## Records supplied
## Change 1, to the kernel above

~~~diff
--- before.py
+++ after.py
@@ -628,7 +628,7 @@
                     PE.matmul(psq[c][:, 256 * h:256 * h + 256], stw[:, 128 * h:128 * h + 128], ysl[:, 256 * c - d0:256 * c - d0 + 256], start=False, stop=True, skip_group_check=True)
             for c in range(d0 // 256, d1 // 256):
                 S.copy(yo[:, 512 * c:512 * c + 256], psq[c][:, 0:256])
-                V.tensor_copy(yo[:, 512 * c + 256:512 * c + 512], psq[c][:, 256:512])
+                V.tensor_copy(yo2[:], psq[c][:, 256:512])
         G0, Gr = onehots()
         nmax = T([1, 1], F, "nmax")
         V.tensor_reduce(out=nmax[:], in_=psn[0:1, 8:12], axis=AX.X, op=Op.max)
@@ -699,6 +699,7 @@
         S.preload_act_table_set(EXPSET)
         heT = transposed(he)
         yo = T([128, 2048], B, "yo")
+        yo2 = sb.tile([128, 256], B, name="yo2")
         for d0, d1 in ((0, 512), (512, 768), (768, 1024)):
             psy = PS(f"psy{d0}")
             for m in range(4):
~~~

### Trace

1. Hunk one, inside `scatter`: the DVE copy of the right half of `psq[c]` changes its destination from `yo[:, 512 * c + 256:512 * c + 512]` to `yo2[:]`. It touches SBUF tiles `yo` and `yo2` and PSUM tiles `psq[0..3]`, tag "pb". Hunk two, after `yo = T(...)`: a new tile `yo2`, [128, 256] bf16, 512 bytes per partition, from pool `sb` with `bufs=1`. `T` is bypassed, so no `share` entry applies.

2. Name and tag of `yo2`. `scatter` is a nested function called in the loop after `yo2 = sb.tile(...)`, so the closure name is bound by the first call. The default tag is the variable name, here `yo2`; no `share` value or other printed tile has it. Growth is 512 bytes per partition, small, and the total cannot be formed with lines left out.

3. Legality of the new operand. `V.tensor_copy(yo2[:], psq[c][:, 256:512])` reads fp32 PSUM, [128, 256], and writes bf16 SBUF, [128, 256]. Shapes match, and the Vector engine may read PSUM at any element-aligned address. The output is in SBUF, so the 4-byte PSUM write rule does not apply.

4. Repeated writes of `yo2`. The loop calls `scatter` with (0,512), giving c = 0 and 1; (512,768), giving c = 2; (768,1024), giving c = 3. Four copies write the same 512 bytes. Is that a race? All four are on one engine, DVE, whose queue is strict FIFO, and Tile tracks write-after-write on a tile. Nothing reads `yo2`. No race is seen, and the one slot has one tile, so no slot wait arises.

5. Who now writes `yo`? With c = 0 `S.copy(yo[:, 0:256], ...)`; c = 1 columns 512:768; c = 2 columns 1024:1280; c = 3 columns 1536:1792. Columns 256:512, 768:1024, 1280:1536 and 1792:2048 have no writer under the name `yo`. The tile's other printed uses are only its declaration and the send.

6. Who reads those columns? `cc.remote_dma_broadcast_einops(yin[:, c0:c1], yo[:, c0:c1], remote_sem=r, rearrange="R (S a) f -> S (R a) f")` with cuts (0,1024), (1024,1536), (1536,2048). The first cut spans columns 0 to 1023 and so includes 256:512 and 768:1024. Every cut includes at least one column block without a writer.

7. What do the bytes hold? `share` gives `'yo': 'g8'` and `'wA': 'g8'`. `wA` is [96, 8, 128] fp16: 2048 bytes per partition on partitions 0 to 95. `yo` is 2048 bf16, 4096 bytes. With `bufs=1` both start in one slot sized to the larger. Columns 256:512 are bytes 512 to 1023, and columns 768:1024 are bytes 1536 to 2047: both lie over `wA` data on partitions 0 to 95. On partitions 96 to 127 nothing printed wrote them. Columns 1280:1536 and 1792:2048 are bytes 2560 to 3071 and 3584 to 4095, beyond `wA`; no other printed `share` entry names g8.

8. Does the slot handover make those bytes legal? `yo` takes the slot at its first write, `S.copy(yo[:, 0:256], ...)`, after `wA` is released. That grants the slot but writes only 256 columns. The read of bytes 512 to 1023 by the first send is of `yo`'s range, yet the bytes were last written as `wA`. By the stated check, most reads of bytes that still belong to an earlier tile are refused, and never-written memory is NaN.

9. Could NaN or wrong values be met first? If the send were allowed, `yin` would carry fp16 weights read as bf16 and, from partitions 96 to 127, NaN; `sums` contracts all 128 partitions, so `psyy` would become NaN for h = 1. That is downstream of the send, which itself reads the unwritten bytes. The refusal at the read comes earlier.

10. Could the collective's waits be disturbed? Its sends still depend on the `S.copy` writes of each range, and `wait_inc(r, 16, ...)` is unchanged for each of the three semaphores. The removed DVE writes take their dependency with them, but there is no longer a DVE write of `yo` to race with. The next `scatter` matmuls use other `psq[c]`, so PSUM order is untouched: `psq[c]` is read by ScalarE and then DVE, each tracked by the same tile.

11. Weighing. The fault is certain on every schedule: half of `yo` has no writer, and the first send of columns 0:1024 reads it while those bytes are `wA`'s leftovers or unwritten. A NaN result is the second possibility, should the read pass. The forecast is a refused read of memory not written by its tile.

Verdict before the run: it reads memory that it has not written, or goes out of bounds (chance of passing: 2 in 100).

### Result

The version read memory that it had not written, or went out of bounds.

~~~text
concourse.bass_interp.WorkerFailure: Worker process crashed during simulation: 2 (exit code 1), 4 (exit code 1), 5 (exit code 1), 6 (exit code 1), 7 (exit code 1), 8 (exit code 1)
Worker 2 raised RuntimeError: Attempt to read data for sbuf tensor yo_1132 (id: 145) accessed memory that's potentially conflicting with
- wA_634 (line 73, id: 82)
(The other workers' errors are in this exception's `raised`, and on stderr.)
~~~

## Exercise
This exercise asks for the line with "Worker 2 raised" and all lines after it through the end of the records above, retyped exactly and with nothing else.

## Answer to the problem
Worker 2 raised RuntimeError: Attempt to read data for sbuf tensor yo_1132 (id: 145) accessed memory that's potentially conflicting with
- wA_634 (line 73, id: 82)
(The other workers' errors are in this exception's `raised`, and on stderr.)
~~~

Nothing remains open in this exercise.